Records from a data source:
◆ ◆ ◆

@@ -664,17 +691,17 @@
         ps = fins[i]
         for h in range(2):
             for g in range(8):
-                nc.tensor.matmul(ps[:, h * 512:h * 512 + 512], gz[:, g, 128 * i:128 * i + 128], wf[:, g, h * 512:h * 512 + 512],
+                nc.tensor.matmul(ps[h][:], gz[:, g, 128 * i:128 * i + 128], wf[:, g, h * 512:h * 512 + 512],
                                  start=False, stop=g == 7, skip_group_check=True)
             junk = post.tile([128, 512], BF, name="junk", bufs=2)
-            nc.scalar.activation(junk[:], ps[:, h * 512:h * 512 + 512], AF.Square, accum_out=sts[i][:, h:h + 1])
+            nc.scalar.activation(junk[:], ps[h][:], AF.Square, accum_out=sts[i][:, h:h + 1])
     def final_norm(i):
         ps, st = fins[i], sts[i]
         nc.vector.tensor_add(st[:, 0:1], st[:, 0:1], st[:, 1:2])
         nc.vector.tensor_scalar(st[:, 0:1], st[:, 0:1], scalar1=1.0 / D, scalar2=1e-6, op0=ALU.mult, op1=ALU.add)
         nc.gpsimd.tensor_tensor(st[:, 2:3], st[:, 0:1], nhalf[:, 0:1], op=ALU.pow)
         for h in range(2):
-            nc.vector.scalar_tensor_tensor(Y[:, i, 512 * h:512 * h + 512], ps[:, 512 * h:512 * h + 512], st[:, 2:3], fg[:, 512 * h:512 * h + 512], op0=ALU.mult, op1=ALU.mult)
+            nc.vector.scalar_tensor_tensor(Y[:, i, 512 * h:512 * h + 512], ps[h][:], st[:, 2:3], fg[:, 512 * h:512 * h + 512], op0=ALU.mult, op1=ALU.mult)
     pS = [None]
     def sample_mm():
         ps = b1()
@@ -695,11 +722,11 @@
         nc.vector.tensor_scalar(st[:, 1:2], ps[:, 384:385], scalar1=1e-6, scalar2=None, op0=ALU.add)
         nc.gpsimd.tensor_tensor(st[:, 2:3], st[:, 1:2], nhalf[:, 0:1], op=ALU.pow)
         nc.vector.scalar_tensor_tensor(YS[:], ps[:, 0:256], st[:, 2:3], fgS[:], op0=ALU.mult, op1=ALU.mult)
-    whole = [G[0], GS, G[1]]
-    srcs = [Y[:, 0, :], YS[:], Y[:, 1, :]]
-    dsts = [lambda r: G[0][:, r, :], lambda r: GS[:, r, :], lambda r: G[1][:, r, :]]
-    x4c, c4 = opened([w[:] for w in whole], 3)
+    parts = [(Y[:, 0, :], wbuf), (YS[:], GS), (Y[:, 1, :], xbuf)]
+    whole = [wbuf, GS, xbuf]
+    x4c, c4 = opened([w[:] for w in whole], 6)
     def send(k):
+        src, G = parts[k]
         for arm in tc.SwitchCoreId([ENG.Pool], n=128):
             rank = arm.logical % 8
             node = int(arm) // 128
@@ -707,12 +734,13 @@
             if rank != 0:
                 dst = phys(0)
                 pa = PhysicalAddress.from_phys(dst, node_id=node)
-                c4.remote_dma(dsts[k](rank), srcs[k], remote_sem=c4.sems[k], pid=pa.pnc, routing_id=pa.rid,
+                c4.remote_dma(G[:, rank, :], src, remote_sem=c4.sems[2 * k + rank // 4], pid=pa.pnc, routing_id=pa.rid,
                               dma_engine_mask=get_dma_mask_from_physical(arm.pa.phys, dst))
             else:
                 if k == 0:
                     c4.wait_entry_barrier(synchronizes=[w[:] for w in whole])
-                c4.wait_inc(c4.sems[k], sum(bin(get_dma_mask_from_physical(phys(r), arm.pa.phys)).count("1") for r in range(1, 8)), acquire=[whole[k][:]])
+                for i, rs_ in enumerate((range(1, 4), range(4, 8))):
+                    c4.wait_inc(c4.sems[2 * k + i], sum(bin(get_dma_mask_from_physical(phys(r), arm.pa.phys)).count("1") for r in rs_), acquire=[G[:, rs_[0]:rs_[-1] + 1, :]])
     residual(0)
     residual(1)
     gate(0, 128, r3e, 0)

◆ ◆ ◆

### Task statement
Output the lines above between the one holding "fgS[:], op0=ALU.mult, op1=ALU.mult)" and the one holding "in whole], 3)", inclusive, with nothing before or after them.

### Exercise solution
         nc.vector.scalar_tensor_tensor(YS[:], ps[:, 0:256], st[:, 2:3], fgS[:], op0=ALU.mult, op1=ALU.mult)
-    whole = [G[0], GS, G[1]]
-    srcs = [Y[:, 0, :], YS[:], Y[:, 1, :]]
-    dsts = [lambda r: G[0][:, r, :], lambda r: GS[:, r, :], lambda r: G[1][:, r, :]]
-    x4c, c4 = opened([w[:] for w in whole], 3)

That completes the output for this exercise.